» INFORMATION SHOWN
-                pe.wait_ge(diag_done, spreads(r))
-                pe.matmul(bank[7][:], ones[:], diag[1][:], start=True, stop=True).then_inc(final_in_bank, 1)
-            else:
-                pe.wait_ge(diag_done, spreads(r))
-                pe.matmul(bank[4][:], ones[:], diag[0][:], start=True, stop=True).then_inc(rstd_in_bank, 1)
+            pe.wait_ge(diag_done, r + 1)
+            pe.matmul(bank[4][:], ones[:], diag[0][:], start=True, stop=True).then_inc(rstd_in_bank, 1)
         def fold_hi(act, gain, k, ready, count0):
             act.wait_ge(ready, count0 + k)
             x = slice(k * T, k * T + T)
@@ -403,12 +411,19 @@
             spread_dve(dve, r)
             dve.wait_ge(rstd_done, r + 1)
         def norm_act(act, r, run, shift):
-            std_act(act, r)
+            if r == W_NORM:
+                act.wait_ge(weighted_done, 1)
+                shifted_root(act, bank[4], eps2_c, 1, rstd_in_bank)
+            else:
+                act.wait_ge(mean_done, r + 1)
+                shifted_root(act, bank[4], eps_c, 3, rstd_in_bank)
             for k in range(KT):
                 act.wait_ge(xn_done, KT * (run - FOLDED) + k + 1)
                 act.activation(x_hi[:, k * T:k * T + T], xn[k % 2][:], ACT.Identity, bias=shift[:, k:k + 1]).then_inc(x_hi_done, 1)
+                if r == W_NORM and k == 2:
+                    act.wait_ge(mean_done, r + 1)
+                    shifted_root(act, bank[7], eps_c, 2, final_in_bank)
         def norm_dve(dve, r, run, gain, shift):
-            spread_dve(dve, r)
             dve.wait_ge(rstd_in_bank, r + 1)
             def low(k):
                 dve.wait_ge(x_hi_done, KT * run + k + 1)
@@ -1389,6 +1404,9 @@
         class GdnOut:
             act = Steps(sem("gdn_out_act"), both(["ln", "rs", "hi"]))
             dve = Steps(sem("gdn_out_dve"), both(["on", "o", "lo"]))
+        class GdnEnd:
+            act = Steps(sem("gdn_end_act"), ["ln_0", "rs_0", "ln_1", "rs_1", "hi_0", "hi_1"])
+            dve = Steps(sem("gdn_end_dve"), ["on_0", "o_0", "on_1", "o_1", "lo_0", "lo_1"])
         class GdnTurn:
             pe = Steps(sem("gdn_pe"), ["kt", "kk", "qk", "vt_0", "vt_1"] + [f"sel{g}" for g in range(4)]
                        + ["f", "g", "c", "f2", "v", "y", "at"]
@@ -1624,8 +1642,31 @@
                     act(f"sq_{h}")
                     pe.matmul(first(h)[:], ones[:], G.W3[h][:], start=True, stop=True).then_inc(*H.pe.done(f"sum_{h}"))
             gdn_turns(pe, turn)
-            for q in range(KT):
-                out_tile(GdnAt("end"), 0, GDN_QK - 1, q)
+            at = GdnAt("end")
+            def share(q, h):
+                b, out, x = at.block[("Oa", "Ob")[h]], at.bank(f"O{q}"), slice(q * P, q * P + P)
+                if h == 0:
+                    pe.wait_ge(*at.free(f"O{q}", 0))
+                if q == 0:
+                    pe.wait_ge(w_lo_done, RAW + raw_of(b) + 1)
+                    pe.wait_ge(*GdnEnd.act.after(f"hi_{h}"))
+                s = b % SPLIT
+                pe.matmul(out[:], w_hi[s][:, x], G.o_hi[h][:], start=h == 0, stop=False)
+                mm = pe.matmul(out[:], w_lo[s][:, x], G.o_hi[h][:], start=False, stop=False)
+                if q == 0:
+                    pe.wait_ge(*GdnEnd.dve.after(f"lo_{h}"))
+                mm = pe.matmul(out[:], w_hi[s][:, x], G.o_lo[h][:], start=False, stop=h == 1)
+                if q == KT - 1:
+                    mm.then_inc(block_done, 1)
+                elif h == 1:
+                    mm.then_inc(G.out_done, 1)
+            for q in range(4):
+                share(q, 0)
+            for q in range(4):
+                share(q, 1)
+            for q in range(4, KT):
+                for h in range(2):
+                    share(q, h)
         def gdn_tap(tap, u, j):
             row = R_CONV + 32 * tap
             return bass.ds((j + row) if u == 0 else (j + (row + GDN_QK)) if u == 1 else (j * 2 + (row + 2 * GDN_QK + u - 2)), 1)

» INSTRUCTIONS TO FOLLOW
Reproduce every line of the data without changing a word.

» SOLUTION BELOW
-                pe.wait_ge(diag_done, spreads(r))
-                pe.matmul(bank[7][:], ones[:], diag[1][:], start=True, stop=True).then_inc(final_in_bank, 1)
-            else:
-                pe.wait_ge(diag_done, spreads(r))
-                pe.matmul(bank[4][:], ones[:], diag[0][:], start=True, stop=True).then_inc(rstd_in_bank, 1)
+            pe.wait_ge(diag_done, r + 1)
+            pe.matmul(bank[4][:], ones[:], diag[0][:], start=True, stop=True).then_inc(rstd_in_bank, 1)
         def fold_hi(act, gain, k, ready, count0):
             act.wait_ge(ready, count0 + k)
             x = slice(k * T, k * T + T)
@@ -403,12 +411,19 @@
             spread_dve(dve, r)
             dve.wait_ge(rstd_done, r + 1)
         def norm_act(act, r, run, shift):
-            std_act(act, r)
+            if r == W_NORM:
+                act.wait_ge(weighted_done, 1)
+                shifted_root(act, bank[4], eps2_c, 1, rstd_in_bank)
+            else:
+                act.wait_ge(mean_done, r + 1)
+                shifted_root(act, bank[4], eps_c, 3, rstd_in_bank)
             for k in range(KT):
                 act.wait_ge(xn_done, KT * (run - FOLDED) + k + 1)
                 act.activation(x_hi[:, k * T:k * T + T], xn[k % 2][:], ACT.Identity, bias=shift[:, k:k + 1]).then_inc(x_hi_done, 1)
+                if r == W_NORM and k == 2:
+                    act.wait_ge(mean_done, r + 1)
+                    shifted_root(act, bank[7], eps_c, 2, final_in_bank)
         def norm_dve(dve, r, run, gain, shift):
-            spread_dve(dve, r)
             dve.wait_ge(rstd_in_bank, r + 1)
             def low(k):
                 dve.wait_ge(x_hi_done, KT * run + k + 1)
@@ -1389,6 +1404,9 @@
         class GdnOut:
             act = Steps(sem("gdn_out_act"), both(["ln", "rs", "hi"]))
             dve = Steps(sem("gdn_out_dve"), both(["on", "o", "lo"]))
+        class GdnEnd:
+            act = Steps(sem("gdn_end_act"), ["ln_0", "rs_0", "ln_1", "rs_1", "hi_0", "hi_1"])
+            dve = Steps(sem("gdn_end_dve"), ["on_0", "o_0", "on_1", "o_1", "lo_0", "lo_1"])
         class GdnTurn:
             pe = Steps(sem("gdn_pe"), ["kt", "kk", "qk", "vt_0", "vt_1"] + [f"sel{g}" for g in range(4)]
                        + ["f", "g", "c", "f2", "v", "y", "at"]
@@ -1624,8 +1642,31 @@
                     act(f"sq_{h}")
                     pe.matmul(first(h)[:], ones[:], G.W3[h][:], start=True, stop=True).then_inc(*H.pe.done(f"sum_{h}"))
             gdn_turns(pe, turn)
-            for q in range(KT):
-                out_tile(GdnAt("end"), 0, GDN_QK - 1, q)
+            at = GdnAt("end")
+            def share(q, h):
+                b, out, x = at.block[("Oa", "Ob")[h]], at.bank(f"O{q}"), slice(q * P, q * P + P)
+                if h == 0:
+                    pe.wait_ge(*at.free(f"O{q}", 0))
+                if q == 0:
+                    pe.wait_ge(w_lo_done, RAW + raw_of(b) + 1)
+                    pe.wait_ge(*GdnEnd.act.after(f"hi_{h}"))
+                s = b % SPLIT
+                pe.matmul(out[:], w_hi[s][:, x], G.o_hi[h][:], start=h == 0, stop=False)
+                mm = pe.matmul(out[:], w_lo[s][:, x], G.o_hi[h][:], start=False, stop=False)
+                if q == 0:
+                    pe.wait_ge(*GdnEnd.dve.after(f"lo_{h}"))
+                mm = pe.matmul(out[:], w_hi[s][:, x], G.o_lo[h][:], start=False, stop=h == 1)
+                if q == KT - 1:
+                    mm.then_inc(block_done, 1)
+                elif h == 1:
+                    mm.then_inc(G.out_done, 1)
+            for q in range(4):
+                share(q, 0)
+            for q in range(4):
+                share(q, 1)
+            for q in range(4, KT):
+                for h in range(2):
+                    share(q, h)
         def gdn_tap(tap, u, j):
             row = R_CONV + 32 * tap
             return bass.ds((j + row) if u == 0 else (j + (row + GDN_QK)) if u == 1 else (j * 2 + (row + 2 * GDN_QK + u - 2)), 1)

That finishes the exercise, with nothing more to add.